>>>

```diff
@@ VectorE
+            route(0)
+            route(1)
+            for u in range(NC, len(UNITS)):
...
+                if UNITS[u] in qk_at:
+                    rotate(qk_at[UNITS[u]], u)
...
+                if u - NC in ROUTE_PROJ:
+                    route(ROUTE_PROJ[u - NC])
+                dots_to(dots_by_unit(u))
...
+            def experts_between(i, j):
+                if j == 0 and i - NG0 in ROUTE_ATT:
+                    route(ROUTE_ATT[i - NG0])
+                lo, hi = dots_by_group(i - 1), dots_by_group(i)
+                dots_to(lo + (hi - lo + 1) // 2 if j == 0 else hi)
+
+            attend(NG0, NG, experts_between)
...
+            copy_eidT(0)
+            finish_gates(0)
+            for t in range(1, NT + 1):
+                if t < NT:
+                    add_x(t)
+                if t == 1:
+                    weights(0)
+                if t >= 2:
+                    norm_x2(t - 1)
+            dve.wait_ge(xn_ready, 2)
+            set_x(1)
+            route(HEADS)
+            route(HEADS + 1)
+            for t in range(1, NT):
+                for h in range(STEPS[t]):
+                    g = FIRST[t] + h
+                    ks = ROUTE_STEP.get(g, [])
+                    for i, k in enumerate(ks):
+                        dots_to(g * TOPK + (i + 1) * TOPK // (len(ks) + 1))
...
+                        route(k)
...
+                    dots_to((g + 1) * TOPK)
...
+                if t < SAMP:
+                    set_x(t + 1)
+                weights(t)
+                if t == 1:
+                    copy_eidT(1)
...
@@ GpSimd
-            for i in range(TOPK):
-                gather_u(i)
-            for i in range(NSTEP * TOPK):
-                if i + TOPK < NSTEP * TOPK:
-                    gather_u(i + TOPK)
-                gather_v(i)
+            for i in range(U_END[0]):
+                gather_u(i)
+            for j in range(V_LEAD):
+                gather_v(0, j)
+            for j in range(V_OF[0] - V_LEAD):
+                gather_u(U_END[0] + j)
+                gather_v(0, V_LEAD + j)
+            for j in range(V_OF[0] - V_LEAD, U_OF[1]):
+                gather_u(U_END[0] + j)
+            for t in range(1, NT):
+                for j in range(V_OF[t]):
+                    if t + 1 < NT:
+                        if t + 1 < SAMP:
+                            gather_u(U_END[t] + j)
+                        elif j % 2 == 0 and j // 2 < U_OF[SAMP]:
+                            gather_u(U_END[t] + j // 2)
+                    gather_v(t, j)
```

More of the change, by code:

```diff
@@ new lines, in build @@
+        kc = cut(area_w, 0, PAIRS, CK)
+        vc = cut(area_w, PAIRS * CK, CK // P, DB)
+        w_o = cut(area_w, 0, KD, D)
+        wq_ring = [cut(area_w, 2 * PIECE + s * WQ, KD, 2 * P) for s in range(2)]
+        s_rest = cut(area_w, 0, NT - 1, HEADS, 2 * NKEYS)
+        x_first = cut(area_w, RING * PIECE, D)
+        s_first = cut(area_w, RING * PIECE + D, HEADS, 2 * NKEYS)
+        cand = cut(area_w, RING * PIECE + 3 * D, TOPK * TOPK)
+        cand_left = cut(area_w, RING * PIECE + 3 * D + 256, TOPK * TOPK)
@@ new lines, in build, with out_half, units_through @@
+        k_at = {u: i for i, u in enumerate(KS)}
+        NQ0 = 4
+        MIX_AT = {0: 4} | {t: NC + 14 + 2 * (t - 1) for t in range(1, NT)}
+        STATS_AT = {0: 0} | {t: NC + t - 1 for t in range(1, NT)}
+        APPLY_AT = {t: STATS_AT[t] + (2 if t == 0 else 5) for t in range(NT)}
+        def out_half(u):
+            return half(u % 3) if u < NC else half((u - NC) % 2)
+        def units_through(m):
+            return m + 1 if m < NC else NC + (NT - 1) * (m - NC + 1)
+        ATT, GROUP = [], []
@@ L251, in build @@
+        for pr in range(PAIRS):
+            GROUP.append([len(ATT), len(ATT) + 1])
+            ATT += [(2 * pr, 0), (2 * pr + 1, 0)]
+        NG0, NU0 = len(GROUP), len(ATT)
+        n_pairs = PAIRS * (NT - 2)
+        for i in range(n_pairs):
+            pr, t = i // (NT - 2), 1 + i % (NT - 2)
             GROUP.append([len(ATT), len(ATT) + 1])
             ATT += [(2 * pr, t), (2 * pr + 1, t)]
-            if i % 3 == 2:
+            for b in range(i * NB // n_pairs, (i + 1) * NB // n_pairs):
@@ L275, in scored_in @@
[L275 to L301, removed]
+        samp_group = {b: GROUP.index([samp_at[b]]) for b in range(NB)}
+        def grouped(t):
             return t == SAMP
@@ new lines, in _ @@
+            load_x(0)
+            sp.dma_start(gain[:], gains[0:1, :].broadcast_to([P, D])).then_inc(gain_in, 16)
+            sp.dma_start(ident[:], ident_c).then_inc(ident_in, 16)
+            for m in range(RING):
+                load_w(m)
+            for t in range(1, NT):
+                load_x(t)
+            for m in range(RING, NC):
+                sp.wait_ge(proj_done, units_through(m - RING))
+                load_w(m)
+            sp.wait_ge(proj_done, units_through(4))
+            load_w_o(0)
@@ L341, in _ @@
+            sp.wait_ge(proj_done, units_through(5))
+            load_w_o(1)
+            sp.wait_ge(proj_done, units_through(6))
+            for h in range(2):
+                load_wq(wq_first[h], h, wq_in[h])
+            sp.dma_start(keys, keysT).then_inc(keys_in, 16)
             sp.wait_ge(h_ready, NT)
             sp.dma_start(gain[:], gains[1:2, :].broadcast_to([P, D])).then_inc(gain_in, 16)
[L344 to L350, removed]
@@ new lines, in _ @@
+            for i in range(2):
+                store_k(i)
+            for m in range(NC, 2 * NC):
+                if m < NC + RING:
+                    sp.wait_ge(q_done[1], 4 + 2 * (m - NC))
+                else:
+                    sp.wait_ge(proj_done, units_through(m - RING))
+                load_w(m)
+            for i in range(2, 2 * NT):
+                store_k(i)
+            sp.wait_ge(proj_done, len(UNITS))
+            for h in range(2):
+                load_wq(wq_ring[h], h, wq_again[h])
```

<<<

:: Problem description ::
Write the data out again. Match it word for word.

:: Response to the exercise ::
```diff
@@ VectorE
+            route(0)
+            route(1)
+            for u in range(NC, len(UNITS)):
...
+                if UNITS[u] in qk_at:
+                    rotate(qk_at[UNITS[u]], u)
...
+                if u - NC in ROUTE_PROJ:
+                    route(ROUTE_PROJ[u - NC])
+                dots_to(dots_by_unit(u))
...
+            def experts_between(i, j):
+                if j == 0 and i - NG0 in ROUTE_ATT:
+                    route(ROUTE_ATT[i - NG0])
+                lo, hi = dots_by_group(i - 1), dots_by_group(i)
+                dots_to(lo + (hi - lo + 1) // 2 if j == 0 else hi)
+
+            attend(NG0, NG, experts_between)
...
+            copy_eidT(0)
+            finish_gates(0)
+            for t in range(1, NT + 1):
+                if t < NT:
+                    add_x(t)
+                if t == 1:
+                    weights(0)
+                if t >= 2:
+                    norm_x2(t - 1)
+            dve.wait_ge(xn_ready, 2)
+            set_x(1)
+            route(HEADS)
+            route(HEADS + 1)
+            for t in range(1, NT):
+                for h in range(STEPS[t]):
+                    g = FIRST[t] + h
+                    ks = ROUTE_STEP.get(g, [])
+                    for i, k in enumerate(ks):
+                        dots_to(g * TOPK + (i + 1) * TOPK // (len(ks) + 1))
...
+                        route(k)
...
+                    dots_to((g + 1) * TOPK)
...
+                if t < SAMP:
+                    set_x(t + 1)
+                weights(t)
+                if t == 1:
+                    copy_eidT(1)
...
@@ GpSimd
-            for i in range(TOPK):
-                gather_u(i)
-            for i in range(NSTEP * TOPK):
-                if i + TOPK < NSTEP * TOPK:
-                    gather_u(i + TOPK)
-                gather_v(i)
+            for i in range(U_END[0]):
+                gather_u(i)
+            for j in range(V_LEAD):
+                gather_v(0, j)
+            for j in range(V_OF[0] - V_LEAD):
+                gather_u(U_END[0] + j)
+                gather_v(0, V_LEAD + j)
+            for j in range(V_OF[0] - V_LEAD, U_OF[1]):
+                gather_u(U_END[0] + j)
+            for t in range(1, NT):
+                for j in range(V_OF[t]):
+                    if t + 1 < NT:
+                        if t + 1 < SAMP:
+                            gather_u(U_END[t] + j)
+                        elif j % 2 == 0 and j // 2 < U_OF[SAMP]:
+                            gather_u(U_END[t] + j // 2)
+                    gather_v(t, j)
```

More of the change, by code:

```diff
@@ new lines, in build @@
+        kc = cut(area_w, 0, PAIRS, CK)
+        vc = cut(area_w, PAIRS * CK, CK // P, DB)
+        w_o = cut(area_w, 0, KD, D)
+        wq_ring = [cut(area_w, 2 * PIECE + s * WQ, KD, 2 * P) for s in range(2)]
+        s_rest = cut(area_w, 0, NT - 1, HEADS, 2 * NKEYS)
+        x_first = cut(area_w, RING * PIECE, D)
+        s_first = cut(area_w, RING * PIECE + D, HEADS, 2 * NKEYS)
+        cand = cut(area_w, RING * PIECE + 3 * D, TOPK * TOPK)
+        cand_left = cut(area_w, RING * PIECE + 3 * D + 256, TOPK * TOPK)
@@ new lines, in build, with out_half, units_through @@
+        k_at = {u: i for i, u in enumerate(KS)}
+        NQ0 = 4
+        MIX_AT = {0: 4} | {t: NC + 14 + 2 * (t - 1) for t in range(1, NT)}
+        STATS_AT = {0: 0} | {t: NC + t - 1 for t in range(1, NT)}
+        APPLY_AT = {t: STATS_AT[t] + (2 if t == 0 else 5) for t in range(NT)}
+        def out_half(u):
+            return half(u % 3) if u < NC else half((u - NC) % 2)
+        def units_through(m):
+            return m + 1 if m < NC else NC + (NT - 1) * (m - NC + 1)
+        ATT, GROUP = [], []
@@ L251, in build @@
+        for pr in range(PAIRS):
+            GROUP.append([len(ATT), len(ATT) + 1])
+            ATT += [(2 * pr, 0), (2 * pr + 1, 0)]
+        NG0, NU0 = len(GROUP), len(ATT)
+        n_pairs = PAIRS * (NT - 2)
+        for i in range(n_pairs):
+            pr, t = i // (NT - 2), 1 + i % (NT - 2)
             GROUP.append([len(ATT), len(ATT) + 1])
             ATT += [(2 * pr, t), (2 * pr + 1, t)]
-            if i % 3 == 2:
+            for b in range(i * NB // n_pairs, (i + 1) * NB // n_pairs):
@@ L275, in scored_in @@
[L275 to L301, removed]
+        samp_group = {b: GROUP.index([samp_at[b]]) for b in range(NB)}
+        def grouped(t):
             return t == SAMP
@@ new lines, in _ @@
+            load_x(0)
+            sp.dma_start(gain[:], gains[0:1, :].broadcast_to([P, D])).then_inc(gain_in, 16)
+            sp.dma_start(ident[:], ident_c).then_inc(ident_in, 16)
+            for m in range(RING):
+                load_w(m)
+            for t in range(1, NT):
+                load_x(t)
+            for m in range(RING, NC):
+                sp.wait_ge(proj_done, units_through(m - RING))
+                load_w(m)
+            sp.wait_ge(proj_done, units_through(4))
+            load_w_o(0)
@@ L341, in _ @@
+            sp.wait_ge(proj_done, units_through(5))
+            load_w_o(1)
+            sp.wait_ge(proj_done, units_through(6))
+            for h in range(2):
+                load_wq(wq_first[h], h, wq_in[h])
+            sp.dma_start(keys, keysT).then_inc(keys_in, 16)
             sp.wait_ge(h_ready, NT)
             sp.dma_start(gain[:], gains[1:2, :].broadcast_to([P, D])).then_inc(gain_in, 16)
[L344 to L350, removed]
@@ new lines, in _ @@
+            for i in range(2):
+                store_k(i)
+            for m in range(NC, 2 * NC):
+                if m < NC + RING:
+                    sp.wait_ge(q_done[1], 4 + 2 * (m - NC))
+                else:
+                    sp.wait_ge(proj_done, units_through(m - RING))
+                load_w(m)
+            for i in range(2, 2 * NT):
+                store_k(i)
+            sp.wait_ge(proj_done, len(UNITS))
+            for h in range(2):
+                load_wq(wq_ring[h], h, wq_again[h])
```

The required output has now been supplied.